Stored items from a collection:
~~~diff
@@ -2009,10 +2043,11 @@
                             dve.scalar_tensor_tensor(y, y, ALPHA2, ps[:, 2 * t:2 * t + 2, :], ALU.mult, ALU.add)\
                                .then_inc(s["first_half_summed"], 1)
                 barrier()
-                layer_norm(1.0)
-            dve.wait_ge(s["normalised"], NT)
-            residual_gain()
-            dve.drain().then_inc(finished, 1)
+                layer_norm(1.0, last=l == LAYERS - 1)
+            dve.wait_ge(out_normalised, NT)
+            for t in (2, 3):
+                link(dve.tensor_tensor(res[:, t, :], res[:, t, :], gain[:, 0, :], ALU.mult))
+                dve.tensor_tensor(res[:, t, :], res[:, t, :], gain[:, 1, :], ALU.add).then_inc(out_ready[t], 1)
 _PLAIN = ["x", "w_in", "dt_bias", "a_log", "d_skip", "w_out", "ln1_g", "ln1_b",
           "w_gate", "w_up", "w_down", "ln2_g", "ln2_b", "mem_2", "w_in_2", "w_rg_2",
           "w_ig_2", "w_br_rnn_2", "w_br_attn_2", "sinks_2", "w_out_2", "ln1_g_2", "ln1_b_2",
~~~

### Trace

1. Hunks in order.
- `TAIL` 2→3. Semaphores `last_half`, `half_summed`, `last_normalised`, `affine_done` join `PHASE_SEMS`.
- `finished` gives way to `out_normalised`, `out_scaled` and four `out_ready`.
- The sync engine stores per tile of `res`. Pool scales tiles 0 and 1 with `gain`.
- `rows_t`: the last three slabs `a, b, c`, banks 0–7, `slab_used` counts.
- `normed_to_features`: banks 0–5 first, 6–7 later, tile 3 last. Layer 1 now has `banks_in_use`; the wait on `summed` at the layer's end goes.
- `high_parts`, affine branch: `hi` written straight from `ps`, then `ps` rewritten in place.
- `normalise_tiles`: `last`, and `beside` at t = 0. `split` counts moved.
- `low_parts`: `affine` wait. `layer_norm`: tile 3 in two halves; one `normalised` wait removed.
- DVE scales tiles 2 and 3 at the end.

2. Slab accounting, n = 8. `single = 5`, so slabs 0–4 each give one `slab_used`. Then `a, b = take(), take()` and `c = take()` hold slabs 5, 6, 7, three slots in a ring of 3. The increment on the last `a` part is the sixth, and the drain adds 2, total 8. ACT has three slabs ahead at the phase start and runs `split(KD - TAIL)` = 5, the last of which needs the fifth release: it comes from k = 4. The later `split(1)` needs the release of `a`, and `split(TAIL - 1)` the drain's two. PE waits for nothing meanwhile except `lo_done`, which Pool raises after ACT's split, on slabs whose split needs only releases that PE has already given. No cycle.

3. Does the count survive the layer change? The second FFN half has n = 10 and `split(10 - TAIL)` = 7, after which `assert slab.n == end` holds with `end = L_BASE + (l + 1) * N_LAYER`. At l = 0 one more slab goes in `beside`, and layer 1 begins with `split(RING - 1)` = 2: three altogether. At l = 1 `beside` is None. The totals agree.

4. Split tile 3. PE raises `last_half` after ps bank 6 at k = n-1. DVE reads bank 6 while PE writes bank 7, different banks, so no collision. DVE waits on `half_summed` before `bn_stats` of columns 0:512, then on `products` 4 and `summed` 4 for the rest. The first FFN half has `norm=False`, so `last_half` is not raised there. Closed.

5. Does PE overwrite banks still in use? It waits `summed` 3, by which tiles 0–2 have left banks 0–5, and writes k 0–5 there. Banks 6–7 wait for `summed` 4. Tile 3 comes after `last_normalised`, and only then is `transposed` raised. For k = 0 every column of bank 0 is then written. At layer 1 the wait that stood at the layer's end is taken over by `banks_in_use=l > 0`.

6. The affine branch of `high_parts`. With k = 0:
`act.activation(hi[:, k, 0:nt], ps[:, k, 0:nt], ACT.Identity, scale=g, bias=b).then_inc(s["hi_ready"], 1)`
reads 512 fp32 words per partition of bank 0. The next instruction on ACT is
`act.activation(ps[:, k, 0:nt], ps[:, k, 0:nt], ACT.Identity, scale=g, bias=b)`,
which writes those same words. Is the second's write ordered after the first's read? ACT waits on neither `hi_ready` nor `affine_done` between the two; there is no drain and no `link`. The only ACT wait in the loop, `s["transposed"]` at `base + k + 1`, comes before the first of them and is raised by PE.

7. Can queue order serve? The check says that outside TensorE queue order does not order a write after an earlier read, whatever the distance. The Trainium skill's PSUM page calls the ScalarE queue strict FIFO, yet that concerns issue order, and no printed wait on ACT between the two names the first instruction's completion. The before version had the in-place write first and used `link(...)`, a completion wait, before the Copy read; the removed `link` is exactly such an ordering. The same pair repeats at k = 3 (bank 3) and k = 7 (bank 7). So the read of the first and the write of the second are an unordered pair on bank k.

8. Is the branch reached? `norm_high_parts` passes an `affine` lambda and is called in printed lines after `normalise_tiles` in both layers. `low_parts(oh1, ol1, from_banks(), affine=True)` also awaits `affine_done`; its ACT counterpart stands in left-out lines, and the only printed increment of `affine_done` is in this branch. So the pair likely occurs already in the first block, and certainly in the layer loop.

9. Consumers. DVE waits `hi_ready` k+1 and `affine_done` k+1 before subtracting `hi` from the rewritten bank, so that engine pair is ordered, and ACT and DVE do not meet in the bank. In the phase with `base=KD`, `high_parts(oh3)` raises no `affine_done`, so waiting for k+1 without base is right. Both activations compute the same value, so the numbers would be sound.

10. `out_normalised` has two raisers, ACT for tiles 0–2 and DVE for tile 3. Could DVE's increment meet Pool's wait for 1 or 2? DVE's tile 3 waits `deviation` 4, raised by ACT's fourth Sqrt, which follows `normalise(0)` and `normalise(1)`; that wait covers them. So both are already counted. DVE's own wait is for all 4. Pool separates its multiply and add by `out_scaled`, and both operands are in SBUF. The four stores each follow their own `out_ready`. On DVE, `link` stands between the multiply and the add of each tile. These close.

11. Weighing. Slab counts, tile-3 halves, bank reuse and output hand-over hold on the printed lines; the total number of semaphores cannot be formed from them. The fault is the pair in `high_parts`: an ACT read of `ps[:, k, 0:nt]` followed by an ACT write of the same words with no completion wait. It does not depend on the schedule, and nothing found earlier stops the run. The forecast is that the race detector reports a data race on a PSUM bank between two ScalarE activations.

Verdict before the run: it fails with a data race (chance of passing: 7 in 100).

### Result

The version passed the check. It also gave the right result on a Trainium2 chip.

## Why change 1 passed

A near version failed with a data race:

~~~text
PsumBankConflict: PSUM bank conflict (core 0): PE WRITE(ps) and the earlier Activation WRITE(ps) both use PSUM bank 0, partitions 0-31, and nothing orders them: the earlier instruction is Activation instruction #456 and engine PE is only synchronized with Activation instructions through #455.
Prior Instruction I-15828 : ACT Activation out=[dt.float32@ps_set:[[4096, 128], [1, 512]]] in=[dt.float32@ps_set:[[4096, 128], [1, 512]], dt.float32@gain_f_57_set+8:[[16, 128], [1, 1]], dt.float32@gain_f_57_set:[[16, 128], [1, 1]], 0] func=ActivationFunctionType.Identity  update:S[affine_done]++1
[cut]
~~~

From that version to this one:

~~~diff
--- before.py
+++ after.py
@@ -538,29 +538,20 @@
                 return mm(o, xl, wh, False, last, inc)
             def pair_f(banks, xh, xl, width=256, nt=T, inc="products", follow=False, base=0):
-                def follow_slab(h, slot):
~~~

WORK INSTRUCTION: How many lines in the records contain the string "removed"? Give the number by itself.

WRITTEN RESPONSE: 2